* Assigned task *
A single number is wanted: how many lines of the data below include the string "results"?

Records excerpted from a collection
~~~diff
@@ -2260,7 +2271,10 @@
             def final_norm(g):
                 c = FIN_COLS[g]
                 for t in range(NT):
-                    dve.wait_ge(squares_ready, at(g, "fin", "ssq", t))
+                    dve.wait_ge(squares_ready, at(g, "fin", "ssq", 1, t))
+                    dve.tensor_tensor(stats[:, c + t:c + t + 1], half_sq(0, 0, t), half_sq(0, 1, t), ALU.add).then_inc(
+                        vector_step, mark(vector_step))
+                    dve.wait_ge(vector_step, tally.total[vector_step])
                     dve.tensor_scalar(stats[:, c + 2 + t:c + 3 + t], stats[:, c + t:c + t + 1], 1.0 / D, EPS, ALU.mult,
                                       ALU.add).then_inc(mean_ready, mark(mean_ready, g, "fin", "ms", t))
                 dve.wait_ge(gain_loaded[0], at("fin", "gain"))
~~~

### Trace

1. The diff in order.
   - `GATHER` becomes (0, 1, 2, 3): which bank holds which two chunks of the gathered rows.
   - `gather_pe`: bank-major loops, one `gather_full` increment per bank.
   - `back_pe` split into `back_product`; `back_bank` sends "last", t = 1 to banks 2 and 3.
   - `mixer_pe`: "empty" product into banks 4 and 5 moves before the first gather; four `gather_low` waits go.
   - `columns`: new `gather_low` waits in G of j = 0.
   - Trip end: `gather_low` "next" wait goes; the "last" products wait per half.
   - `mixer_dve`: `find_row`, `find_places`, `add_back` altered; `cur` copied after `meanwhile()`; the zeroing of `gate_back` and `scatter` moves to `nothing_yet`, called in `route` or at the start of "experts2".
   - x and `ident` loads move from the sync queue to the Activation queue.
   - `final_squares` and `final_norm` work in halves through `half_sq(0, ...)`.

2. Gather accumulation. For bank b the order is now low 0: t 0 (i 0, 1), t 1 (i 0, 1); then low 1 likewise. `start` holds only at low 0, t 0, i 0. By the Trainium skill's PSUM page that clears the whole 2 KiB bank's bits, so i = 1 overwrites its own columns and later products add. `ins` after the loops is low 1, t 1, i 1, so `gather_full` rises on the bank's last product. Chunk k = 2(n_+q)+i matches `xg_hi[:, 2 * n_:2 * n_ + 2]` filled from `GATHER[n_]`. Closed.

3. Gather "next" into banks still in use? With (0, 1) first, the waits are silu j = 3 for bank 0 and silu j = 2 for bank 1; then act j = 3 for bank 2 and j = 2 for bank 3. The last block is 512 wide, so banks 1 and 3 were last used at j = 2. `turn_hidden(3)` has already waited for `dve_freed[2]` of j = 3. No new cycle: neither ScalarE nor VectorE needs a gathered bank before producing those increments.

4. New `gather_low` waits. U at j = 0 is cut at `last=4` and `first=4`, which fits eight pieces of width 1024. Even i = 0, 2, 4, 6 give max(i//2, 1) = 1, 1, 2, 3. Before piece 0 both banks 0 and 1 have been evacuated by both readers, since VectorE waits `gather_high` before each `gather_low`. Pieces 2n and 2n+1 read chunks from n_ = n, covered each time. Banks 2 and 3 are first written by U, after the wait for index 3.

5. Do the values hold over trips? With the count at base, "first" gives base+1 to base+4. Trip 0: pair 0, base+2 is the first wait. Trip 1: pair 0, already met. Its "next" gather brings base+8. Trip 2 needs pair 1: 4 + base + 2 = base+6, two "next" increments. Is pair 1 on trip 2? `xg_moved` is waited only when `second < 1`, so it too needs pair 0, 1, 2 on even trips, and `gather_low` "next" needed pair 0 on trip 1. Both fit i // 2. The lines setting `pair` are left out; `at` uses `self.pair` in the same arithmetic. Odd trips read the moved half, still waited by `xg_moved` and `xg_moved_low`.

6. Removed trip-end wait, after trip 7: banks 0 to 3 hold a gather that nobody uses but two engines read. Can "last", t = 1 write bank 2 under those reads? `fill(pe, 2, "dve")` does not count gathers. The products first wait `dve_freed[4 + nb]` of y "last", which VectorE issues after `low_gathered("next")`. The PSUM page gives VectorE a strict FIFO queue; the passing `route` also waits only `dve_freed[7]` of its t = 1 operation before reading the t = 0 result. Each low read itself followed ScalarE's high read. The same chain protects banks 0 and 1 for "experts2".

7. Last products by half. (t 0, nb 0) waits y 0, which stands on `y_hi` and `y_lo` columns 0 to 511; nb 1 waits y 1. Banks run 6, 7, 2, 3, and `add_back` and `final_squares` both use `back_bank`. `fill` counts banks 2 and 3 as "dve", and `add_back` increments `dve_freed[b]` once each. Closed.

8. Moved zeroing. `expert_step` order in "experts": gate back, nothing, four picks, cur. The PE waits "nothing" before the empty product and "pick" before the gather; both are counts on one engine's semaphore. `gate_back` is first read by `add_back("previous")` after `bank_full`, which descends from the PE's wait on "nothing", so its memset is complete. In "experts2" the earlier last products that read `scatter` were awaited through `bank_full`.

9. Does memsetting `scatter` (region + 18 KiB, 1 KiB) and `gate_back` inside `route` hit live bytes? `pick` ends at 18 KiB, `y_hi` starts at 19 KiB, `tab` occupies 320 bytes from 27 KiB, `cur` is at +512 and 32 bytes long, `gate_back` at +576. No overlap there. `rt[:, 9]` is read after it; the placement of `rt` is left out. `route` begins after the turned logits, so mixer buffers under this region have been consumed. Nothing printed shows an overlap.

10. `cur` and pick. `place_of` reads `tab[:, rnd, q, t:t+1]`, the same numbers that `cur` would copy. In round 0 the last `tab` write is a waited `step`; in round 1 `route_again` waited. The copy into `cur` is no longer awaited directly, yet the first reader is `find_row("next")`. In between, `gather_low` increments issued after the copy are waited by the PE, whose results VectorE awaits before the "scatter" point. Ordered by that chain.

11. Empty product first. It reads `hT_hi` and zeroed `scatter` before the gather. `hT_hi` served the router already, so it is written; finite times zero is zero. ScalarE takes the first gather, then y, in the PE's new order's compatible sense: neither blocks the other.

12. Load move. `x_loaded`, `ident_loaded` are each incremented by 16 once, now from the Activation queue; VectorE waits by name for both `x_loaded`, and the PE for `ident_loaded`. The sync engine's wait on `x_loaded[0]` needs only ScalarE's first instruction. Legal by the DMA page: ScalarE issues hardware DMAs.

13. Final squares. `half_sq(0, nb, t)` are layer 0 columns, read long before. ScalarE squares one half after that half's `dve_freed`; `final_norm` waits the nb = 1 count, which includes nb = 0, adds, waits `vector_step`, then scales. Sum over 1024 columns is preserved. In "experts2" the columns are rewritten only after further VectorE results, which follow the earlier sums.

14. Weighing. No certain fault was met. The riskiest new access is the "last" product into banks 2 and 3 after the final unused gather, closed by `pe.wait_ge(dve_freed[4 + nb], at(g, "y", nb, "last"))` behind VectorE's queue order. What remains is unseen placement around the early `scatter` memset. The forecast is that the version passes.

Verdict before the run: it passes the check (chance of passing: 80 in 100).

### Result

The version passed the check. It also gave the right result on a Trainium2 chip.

* Written solution *
2